To do – Given the material below, output exactly the lines from the line with "- Main loop: five" to the line with "2. Raw slots", both ends included, and no other lines.

===

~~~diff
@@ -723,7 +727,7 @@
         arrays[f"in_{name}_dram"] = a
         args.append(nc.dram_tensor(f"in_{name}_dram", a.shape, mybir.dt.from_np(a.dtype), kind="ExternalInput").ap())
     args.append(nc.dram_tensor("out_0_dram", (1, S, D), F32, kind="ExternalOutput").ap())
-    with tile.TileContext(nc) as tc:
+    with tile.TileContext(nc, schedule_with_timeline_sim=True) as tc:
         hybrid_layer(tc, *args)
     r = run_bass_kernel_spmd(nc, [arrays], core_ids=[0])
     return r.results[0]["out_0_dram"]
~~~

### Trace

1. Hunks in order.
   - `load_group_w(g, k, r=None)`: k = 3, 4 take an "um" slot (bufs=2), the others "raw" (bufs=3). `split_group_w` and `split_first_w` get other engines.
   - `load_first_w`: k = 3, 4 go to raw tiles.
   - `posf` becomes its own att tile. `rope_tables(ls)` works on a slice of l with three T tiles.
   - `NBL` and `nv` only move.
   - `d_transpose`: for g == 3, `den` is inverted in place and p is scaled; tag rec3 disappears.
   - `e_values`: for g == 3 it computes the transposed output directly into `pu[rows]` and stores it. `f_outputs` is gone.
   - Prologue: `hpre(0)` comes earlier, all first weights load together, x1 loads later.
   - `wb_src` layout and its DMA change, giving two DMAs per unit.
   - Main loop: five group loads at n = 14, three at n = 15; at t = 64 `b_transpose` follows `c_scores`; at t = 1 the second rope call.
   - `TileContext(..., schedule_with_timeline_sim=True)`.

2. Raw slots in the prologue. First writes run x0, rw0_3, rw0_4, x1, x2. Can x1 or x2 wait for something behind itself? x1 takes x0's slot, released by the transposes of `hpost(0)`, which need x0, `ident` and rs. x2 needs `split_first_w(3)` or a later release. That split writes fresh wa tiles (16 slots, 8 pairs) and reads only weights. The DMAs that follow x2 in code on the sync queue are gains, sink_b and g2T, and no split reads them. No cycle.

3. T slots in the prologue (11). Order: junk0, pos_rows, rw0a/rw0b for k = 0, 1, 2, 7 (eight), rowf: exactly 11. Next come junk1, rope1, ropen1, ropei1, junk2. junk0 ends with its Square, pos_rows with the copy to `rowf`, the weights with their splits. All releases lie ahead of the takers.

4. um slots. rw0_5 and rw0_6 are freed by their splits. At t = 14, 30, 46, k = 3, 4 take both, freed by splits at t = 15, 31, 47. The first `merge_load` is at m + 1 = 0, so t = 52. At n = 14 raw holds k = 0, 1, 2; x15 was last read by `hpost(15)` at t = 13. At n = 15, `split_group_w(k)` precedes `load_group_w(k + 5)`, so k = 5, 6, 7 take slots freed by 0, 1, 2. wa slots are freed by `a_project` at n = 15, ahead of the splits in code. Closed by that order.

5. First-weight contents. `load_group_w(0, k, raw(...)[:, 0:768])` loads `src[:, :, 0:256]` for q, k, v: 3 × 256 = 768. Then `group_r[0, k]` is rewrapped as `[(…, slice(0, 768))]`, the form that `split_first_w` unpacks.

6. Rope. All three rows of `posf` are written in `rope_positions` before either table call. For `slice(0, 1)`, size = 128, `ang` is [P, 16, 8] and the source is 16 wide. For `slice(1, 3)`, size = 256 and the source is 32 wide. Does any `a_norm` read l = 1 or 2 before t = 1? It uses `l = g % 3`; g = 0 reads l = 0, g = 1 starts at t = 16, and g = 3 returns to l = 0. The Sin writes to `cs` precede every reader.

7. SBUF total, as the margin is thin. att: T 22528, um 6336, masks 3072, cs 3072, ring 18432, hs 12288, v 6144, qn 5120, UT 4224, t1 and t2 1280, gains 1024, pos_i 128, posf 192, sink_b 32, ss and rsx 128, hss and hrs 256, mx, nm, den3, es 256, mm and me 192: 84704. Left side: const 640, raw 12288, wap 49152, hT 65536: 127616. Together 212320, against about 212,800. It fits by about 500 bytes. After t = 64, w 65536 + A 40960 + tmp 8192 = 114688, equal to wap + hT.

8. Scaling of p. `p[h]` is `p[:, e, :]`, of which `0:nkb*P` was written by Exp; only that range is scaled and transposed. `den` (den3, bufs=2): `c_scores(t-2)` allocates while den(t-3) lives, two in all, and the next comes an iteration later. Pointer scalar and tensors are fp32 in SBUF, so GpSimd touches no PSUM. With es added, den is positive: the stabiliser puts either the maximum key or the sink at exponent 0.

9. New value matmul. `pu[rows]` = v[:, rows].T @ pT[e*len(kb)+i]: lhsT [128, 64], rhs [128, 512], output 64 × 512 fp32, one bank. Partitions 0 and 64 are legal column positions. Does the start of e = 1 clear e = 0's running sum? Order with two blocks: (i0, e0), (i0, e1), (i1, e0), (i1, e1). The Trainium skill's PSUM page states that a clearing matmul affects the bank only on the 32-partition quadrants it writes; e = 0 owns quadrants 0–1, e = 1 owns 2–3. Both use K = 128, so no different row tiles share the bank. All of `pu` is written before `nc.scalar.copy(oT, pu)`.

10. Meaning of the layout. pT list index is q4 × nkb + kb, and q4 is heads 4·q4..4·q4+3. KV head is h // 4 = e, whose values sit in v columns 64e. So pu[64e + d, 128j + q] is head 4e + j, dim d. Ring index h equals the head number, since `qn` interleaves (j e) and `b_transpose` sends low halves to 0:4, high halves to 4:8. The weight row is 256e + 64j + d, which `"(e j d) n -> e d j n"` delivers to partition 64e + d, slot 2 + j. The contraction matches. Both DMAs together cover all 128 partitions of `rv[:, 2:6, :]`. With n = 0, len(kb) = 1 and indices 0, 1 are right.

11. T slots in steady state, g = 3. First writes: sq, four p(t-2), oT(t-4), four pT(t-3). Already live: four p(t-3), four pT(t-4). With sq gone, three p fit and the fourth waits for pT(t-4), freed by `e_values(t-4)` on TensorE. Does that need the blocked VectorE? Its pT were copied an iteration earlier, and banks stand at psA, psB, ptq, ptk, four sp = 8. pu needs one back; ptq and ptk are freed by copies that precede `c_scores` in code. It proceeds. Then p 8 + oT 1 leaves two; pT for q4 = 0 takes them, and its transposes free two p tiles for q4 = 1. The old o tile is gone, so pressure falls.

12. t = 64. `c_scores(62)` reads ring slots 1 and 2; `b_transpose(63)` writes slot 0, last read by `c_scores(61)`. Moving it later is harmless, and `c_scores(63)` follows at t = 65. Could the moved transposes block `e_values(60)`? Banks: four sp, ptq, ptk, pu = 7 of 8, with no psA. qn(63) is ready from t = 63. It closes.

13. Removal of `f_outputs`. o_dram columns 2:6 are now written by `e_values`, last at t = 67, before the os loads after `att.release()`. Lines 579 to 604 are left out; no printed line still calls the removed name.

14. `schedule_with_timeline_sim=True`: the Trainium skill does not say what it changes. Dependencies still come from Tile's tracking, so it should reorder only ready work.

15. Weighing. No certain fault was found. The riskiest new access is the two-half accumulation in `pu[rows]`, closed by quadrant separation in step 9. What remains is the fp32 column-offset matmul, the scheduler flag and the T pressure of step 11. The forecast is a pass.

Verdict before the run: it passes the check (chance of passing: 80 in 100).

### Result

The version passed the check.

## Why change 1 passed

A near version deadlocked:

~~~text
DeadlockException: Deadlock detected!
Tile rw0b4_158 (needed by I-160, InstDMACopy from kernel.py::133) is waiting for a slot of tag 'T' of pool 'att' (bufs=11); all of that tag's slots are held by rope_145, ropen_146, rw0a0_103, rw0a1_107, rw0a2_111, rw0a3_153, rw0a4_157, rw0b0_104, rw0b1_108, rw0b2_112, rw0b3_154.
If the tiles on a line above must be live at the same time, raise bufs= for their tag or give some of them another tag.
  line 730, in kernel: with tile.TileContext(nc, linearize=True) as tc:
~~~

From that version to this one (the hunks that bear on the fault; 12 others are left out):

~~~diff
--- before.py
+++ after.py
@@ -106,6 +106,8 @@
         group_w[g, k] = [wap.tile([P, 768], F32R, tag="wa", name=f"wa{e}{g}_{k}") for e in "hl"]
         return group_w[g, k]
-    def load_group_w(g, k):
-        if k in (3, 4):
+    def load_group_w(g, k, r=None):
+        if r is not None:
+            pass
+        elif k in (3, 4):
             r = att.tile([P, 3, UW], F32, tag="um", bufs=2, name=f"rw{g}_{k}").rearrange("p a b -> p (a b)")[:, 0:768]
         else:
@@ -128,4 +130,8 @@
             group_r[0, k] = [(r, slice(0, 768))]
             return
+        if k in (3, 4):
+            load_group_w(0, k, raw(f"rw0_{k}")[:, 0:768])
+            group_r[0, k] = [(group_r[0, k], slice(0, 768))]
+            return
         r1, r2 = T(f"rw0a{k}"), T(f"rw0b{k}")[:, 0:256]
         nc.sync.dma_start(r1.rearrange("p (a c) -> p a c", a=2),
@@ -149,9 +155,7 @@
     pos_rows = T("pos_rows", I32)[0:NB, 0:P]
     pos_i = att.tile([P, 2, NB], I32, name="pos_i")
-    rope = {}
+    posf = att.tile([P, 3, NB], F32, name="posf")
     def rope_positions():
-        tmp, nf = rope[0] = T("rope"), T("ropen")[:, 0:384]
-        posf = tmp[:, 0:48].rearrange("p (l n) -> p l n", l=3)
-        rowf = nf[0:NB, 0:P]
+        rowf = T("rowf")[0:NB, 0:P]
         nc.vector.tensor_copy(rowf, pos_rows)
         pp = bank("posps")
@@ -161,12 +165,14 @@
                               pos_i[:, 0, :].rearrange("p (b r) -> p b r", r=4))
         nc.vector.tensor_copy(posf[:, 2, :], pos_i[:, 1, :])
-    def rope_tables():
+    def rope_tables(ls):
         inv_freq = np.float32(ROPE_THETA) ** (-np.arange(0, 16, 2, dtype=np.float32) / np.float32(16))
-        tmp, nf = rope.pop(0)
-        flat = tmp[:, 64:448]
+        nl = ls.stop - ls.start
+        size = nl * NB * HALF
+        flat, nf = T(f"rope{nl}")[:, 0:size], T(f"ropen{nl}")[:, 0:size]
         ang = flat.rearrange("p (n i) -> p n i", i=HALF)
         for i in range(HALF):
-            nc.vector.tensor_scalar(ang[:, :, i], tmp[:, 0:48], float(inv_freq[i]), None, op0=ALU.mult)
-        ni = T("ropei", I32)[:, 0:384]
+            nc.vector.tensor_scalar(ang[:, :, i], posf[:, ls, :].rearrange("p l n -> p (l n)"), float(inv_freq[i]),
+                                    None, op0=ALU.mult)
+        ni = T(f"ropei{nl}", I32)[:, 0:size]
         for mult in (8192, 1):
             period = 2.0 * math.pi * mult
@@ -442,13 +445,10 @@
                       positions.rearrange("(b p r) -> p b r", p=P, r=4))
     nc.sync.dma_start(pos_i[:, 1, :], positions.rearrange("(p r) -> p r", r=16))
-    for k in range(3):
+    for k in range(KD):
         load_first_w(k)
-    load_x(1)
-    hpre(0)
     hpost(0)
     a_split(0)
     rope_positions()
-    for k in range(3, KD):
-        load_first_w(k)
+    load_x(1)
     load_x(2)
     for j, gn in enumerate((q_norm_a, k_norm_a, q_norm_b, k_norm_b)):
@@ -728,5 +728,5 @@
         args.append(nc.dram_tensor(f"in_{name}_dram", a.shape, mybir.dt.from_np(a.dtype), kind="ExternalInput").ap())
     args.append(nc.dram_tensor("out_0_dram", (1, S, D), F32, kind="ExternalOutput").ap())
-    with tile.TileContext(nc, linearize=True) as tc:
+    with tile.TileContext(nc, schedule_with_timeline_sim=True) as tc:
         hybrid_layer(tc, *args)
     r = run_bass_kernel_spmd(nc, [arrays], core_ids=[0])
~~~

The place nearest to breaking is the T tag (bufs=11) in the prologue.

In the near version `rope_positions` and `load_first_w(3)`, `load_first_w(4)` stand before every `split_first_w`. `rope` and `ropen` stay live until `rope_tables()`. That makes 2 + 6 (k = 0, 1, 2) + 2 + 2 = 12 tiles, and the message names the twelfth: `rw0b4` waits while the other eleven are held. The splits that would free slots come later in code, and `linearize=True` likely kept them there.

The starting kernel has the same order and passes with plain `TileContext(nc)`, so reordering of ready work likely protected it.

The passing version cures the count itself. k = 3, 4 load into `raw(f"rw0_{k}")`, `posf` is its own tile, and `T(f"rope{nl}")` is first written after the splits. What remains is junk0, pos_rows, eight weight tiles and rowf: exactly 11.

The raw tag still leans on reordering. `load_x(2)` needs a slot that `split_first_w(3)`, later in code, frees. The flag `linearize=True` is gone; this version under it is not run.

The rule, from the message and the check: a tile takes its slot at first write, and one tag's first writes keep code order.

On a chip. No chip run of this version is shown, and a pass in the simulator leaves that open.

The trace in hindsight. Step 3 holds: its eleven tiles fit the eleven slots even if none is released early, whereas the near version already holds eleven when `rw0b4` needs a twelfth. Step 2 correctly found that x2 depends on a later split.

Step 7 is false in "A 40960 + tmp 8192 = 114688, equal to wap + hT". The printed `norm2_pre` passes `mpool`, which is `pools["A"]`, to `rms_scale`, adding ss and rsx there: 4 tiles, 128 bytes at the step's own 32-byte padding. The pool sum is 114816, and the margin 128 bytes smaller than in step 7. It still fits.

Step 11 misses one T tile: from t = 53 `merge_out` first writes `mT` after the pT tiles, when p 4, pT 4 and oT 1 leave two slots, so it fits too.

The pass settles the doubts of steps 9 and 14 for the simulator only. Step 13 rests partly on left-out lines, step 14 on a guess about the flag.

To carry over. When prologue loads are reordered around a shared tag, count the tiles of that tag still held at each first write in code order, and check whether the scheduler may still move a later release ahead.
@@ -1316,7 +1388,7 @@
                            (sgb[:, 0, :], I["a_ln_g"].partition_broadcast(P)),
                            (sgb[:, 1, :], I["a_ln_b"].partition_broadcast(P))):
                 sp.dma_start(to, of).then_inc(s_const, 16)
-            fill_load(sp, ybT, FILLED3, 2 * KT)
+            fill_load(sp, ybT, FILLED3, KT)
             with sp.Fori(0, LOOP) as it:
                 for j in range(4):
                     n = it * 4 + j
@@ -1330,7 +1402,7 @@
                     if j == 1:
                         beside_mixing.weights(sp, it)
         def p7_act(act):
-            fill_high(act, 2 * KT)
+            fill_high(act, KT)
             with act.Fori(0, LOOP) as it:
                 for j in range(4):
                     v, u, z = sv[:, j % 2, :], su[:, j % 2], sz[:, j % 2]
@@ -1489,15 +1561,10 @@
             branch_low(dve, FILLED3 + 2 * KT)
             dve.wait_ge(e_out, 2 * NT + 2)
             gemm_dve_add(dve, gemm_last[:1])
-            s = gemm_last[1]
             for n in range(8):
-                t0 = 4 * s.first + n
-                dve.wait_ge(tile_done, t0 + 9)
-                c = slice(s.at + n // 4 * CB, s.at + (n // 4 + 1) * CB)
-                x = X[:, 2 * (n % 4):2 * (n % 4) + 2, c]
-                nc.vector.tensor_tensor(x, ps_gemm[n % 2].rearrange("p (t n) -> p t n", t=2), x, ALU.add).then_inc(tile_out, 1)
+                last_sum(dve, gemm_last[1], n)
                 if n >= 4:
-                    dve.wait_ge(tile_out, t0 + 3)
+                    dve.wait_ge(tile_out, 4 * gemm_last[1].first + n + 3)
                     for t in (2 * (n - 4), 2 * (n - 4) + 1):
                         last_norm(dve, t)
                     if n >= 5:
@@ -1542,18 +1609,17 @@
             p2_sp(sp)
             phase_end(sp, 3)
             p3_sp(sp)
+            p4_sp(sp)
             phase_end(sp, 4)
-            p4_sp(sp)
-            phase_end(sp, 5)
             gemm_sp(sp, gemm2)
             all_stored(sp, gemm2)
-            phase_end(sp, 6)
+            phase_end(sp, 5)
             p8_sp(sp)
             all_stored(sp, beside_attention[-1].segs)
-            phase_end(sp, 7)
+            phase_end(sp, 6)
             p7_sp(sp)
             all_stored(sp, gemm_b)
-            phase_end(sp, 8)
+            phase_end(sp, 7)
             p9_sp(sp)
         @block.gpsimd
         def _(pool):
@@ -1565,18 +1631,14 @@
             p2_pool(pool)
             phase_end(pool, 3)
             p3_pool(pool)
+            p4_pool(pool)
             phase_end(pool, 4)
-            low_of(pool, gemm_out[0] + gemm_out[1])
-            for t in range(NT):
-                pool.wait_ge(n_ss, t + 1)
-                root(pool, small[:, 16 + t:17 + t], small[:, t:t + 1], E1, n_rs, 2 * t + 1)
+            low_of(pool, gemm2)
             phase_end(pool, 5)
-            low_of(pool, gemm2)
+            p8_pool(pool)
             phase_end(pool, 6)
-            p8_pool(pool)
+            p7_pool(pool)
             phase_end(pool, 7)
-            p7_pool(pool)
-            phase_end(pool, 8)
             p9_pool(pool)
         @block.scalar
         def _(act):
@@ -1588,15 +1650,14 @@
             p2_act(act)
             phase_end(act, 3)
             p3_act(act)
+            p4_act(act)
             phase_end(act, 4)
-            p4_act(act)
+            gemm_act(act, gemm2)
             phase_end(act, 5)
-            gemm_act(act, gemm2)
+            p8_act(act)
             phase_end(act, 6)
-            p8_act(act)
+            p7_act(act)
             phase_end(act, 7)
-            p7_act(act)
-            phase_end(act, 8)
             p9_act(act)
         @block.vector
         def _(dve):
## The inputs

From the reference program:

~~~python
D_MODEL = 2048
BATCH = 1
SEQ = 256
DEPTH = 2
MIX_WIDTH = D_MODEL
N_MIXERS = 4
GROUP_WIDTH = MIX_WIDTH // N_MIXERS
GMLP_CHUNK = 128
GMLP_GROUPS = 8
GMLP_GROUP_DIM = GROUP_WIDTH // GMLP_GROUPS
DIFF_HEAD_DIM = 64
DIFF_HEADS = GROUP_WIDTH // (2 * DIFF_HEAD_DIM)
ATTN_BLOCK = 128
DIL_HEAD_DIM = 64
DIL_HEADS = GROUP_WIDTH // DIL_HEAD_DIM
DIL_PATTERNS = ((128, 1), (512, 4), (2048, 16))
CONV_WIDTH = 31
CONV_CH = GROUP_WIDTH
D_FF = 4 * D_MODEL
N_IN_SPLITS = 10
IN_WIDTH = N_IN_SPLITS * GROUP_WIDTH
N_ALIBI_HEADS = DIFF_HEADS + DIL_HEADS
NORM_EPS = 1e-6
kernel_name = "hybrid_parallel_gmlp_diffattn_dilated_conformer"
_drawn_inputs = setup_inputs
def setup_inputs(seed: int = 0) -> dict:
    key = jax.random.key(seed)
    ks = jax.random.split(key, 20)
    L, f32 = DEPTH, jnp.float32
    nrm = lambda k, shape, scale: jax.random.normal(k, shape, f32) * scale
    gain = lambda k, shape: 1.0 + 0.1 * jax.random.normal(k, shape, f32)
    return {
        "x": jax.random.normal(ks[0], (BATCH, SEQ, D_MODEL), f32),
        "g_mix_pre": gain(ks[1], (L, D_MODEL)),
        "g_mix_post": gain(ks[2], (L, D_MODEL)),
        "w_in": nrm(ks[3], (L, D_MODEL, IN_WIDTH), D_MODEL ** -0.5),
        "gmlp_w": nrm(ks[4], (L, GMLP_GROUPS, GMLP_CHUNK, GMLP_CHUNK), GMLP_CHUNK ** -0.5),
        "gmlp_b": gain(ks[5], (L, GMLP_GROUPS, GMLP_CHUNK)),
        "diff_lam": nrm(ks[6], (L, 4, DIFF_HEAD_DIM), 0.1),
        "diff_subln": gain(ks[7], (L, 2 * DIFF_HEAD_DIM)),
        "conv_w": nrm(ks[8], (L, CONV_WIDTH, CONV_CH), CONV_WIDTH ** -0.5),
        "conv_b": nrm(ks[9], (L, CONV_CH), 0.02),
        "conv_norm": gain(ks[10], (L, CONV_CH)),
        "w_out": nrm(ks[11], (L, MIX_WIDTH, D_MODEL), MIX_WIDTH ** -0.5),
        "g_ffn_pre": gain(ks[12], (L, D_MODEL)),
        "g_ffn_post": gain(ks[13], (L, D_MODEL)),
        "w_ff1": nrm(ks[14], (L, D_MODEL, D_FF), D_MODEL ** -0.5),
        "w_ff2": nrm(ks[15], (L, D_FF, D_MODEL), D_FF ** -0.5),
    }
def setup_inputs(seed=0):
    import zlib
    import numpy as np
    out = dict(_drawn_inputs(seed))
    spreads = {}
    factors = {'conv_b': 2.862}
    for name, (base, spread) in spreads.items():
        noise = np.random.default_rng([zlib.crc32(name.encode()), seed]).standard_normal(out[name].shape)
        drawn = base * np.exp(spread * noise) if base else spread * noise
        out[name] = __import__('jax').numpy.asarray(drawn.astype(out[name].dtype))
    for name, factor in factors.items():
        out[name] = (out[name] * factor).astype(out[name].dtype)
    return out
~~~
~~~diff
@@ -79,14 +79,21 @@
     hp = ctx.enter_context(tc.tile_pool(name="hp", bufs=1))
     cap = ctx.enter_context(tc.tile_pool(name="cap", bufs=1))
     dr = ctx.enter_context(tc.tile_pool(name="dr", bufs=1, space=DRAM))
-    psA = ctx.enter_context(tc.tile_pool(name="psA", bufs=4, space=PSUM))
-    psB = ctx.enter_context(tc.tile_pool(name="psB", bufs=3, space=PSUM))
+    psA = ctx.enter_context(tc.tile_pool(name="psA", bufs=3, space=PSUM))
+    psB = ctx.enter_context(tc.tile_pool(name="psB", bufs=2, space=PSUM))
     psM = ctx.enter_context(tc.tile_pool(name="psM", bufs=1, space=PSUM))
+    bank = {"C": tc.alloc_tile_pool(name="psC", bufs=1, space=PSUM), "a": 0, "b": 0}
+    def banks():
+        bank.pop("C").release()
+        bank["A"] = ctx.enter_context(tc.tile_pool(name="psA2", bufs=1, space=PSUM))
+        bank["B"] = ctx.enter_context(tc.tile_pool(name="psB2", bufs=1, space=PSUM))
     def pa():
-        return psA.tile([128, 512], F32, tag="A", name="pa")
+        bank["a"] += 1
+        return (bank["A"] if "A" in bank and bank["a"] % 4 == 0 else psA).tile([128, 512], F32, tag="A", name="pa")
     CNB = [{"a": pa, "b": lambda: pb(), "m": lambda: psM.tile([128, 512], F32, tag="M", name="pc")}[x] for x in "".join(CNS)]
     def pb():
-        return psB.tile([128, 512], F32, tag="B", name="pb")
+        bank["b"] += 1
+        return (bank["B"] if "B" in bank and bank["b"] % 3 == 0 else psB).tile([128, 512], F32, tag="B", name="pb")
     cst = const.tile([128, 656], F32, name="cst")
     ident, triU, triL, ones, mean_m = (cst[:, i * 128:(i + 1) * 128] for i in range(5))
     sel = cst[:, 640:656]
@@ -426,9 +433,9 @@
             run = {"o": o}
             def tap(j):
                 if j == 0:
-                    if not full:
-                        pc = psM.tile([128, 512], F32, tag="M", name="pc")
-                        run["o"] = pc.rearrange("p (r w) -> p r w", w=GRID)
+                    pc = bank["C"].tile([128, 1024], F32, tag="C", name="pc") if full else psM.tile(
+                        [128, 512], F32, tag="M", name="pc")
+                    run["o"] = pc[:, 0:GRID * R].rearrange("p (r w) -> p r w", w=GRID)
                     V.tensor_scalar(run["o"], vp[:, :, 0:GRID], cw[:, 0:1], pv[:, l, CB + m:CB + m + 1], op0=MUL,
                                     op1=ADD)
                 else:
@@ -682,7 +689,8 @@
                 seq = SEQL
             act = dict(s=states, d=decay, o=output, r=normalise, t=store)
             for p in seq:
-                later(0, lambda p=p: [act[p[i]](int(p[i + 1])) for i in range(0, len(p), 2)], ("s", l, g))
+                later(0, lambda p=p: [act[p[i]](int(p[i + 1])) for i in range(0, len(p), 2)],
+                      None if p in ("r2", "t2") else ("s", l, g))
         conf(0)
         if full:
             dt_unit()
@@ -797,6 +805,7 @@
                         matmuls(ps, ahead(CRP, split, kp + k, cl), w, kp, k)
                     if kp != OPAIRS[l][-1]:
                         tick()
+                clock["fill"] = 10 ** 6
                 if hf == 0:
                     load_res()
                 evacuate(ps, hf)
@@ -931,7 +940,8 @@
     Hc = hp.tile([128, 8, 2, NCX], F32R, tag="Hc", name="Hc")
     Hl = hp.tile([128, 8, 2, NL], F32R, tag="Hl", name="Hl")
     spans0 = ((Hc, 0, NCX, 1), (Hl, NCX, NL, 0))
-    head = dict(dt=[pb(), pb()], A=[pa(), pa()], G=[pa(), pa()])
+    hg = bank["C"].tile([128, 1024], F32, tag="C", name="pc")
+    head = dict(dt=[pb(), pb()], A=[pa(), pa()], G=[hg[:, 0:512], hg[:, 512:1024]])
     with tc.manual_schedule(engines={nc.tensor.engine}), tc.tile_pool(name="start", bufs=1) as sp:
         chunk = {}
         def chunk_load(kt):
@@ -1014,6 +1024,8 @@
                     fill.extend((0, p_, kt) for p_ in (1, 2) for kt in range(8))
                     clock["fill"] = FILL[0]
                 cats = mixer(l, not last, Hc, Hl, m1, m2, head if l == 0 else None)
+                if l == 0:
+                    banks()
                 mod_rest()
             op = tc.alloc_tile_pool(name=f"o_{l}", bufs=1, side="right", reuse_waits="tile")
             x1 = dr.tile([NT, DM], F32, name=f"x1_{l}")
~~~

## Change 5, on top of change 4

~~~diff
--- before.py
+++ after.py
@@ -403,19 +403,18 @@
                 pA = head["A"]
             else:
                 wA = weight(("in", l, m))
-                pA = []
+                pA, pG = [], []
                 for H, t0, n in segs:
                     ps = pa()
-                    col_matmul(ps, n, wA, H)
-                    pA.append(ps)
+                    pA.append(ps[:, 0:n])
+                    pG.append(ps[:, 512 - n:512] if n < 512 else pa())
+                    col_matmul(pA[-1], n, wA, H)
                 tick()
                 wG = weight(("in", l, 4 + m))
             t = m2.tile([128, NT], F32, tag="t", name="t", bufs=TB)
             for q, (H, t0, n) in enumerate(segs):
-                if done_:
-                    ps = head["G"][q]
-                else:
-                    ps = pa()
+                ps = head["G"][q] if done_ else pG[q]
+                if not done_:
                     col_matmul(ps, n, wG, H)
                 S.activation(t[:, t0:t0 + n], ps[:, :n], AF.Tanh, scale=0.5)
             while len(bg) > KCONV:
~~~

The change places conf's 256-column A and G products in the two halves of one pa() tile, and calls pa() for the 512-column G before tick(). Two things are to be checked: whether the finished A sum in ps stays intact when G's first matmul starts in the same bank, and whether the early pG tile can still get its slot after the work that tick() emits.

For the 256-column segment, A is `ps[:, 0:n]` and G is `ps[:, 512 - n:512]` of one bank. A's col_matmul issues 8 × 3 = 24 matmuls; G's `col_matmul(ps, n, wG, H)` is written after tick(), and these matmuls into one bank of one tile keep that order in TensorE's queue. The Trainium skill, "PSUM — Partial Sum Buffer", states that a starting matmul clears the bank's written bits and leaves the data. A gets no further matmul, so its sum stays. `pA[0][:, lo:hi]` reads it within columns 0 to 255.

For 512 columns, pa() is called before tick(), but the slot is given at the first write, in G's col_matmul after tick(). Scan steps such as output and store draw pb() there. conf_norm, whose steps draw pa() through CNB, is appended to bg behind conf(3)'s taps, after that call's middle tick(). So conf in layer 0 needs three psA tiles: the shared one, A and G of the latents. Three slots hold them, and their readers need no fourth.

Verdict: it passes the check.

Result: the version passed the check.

===

Task solution –
   - Main loop: five group loads at n = 14, three at n = 15; at t = 64 `b_transpose` follows `c_scores`; at t = 1 the second rope call.
   - `TileContext(..., schedule_with_timeline_sim=True)`.

2. Raw slots in the prologue. First writes run x0, rw0_3, rw0_4, x1, x2. Can x1 or x2 wait for something behind itself? x1 takes x0's slot, released by the transposes of `hpost(0)`, which need x0, `ident` and rs. x2 needs `split_first_w(3)` or a later release. That split writes fresh wa tiles (16 slots, 8 pairs) and reads only weights. The DMAs that follow x2 in code on the sync queue are gains, sink_b and g2T, and no split reads them. No cycle.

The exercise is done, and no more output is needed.